● TASK OBJECTIVE
Restrict the output to the lines below starting at the one that contains "1. Hunks in order." and ending at the one that contains "goes: 4 bytes", and restate them word for word, both ends included.
* * * *
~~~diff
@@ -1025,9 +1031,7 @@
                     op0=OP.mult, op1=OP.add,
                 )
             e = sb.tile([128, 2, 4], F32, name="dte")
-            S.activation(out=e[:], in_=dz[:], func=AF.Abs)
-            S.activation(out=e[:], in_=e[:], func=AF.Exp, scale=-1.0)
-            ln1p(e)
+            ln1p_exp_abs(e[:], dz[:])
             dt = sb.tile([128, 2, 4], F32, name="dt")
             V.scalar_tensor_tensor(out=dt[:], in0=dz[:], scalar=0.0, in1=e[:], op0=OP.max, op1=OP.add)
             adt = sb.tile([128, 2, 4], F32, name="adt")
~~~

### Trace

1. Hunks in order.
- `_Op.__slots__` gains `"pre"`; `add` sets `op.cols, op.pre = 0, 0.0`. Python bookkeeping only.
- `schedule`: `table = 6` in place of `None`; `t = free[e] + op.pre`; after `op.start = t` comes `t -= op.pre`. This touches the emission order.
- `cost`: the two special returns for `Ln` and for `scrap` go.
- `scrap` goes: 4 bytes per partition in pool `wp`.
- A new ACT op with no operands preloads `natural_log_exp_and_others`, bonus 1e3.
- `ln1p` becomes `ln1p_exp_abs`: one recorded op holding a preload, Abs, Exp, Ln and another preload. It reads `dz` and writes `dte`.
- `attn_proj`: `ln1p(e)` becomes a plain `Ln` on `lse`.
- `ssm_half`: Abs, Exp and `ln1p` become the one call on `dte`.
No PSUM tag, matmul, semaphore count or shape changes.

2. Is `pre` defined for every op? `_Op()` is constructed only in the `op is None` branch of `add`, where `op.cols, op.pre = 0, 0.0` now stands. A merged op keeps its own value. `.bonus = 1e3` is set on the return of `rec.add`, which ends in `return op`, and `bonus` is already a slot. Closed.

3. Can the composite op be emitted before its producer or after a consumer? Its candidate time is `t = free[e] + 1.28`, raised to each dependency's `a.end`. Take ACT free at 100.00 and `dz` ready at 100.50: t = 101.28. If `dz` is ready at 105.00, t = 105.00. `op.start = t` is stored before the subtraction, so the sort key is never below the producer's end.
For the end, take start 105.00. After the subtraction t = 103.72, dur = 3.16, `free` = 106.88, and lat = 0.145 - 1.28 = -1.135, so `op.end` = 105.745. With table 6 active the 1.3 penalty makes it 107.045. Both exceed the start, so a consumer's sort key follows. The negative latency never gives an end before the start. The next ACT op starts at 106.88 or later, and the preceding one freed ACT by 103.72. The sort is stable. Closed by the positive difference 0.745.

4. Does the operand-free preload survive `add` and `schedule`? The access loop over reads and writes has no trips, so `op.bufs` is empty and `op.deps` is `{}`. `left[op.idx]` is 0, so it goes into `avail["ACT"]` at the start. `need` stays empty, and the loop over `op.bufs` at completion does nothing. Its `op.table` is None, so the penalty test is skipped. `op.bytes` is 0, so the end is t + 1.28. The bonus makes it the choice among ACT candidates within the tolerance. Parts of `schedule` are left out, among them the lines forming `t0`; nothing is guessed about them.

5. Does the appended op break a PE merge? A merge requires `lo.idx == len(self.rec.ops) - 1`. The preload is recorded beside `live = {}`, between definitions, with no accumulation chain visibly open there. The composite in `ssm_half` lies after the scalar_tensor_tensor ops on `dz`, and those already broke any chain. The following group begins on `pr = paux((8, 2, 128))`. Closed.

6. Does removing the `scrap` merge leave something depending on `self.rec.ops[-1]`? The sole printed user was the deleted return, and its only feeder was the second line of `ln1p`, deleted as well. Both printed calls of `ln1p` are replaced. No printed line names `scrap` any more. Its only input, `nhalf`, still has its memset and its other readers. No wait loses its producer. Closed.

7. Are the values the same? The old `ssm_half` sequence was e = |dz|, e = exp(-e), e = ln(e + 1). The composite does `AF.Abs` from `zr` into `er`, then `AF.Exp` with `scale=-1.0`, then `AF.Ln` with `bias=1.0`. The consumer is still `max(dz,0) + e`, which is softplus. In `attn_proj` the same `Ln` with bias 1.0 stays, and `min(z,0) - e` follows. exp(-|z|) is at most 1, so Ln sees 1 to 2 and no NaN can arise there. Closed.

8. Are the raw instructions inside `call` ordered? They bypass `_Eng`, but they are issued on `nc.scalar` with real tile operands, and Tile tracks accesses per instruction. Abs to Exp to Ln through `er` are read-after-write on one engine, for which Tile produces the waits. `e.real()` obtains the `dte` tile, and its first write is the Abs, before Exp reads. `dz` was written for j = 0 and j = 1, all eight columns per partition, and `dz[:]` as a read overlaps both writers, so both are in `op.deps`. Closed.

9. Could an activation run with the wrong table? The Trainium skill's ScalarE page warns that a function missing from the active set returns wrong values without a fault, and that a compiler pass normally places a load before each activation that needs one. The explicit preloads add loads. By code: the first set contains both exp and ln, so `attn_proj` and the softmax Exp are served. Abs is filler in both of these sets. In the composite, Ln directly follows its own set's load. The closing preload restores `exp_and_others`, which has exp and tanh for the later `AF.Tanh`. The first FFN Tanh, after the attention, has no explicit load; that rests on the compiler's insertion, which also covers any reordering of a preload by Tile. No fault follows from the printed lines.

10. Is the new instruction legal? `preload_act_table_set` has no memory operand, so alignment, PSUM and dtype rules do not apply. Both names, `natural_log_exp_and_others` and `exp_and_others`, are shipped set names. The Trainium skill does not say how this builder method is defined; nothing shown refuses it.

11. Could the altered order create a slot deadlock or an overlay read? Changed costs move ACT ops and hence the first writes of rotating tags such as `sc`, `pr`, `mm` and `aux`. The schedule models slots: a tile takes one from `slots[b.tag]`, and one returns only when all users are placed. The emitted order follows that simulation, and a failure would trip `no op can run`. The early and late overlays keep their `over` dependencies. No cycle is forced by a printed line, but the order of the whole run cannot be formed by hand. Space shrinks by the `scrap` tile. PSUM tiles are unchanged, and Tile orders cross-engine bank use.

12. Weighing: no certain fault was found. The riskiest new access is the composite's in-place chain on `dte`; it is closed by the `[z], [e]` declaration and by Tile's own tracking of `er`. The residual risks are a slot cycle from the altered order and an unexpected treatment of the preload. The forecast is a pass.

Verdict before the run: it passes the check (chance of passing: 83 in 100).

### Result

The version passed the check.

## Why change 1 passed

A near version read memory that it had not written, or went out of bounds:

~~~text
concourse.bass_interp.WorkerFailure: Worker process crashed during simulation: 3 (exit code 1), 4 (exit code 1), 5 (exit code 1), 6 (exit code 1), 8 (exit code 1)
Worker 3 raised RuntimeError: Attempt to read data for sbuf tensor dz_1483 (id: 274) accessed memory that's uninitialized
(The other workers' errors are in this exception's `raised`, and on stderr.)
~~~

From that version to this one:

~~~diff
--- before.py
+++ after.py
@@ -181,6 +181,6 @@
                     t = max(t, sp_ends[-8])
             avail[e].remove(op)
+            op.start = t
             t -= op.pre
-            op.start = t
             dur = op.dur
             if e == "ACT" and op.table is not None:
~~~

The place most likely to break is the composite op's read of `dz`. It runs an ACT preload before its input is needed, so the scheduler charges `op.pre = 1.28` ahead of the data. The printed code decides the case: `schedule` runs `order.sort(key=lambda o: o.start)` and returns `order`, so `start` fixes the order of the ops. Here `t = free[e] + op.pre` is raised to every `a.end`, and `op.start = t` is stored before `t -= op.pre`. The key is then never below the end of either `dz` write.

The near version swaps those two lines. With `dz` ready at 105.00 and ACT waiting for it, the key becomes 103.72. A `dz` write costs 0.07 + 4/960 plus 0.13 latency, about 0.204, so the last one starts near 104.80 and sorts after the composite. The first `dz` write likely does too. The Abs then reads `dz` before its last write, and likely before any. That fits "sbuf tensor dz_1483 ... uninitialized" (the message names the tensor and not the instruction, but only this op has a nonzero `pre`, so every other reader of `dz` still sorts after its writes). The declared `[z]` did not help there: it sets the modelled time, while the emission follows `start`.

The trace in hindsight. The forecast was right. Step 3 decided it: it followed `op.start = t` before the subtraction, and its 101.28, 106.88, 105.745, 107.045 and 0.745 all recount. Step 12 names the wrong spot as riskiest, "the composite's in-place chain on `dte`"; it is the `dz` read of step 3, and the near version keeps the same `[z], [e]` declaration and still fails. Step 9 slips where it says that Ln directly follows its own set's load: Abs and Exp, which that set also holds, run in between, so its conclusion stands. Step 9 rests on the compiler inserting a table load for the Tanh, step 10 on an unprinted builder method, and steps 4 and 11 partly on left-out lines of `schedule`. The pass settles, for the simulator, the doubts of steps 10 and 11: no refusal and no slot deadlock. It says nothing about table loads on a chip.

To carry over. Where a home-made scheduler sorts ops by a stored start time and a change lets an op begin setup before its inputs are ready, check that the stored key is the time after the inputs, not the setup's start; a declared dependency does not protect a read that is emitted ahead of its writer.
* * * *
● SOLUTION FOR THIS TASK
1. Hunks in order.
- `_Op.__slots__` gains `"pre"`; `add` sets `op.cols, op.pre = 0, 0.0`. Python bookkeeping only.
- `schedule`: `table = 6` in place of `None`; `t = free[e] + op.pre`; after `op.start = t` comes `t -= op.pre`. This touches the emission order.
- `cost`: the two special returns for `Ln` and for `scrap` go.
- `scrap` goes: 4 bytes per partition in pool `wp`.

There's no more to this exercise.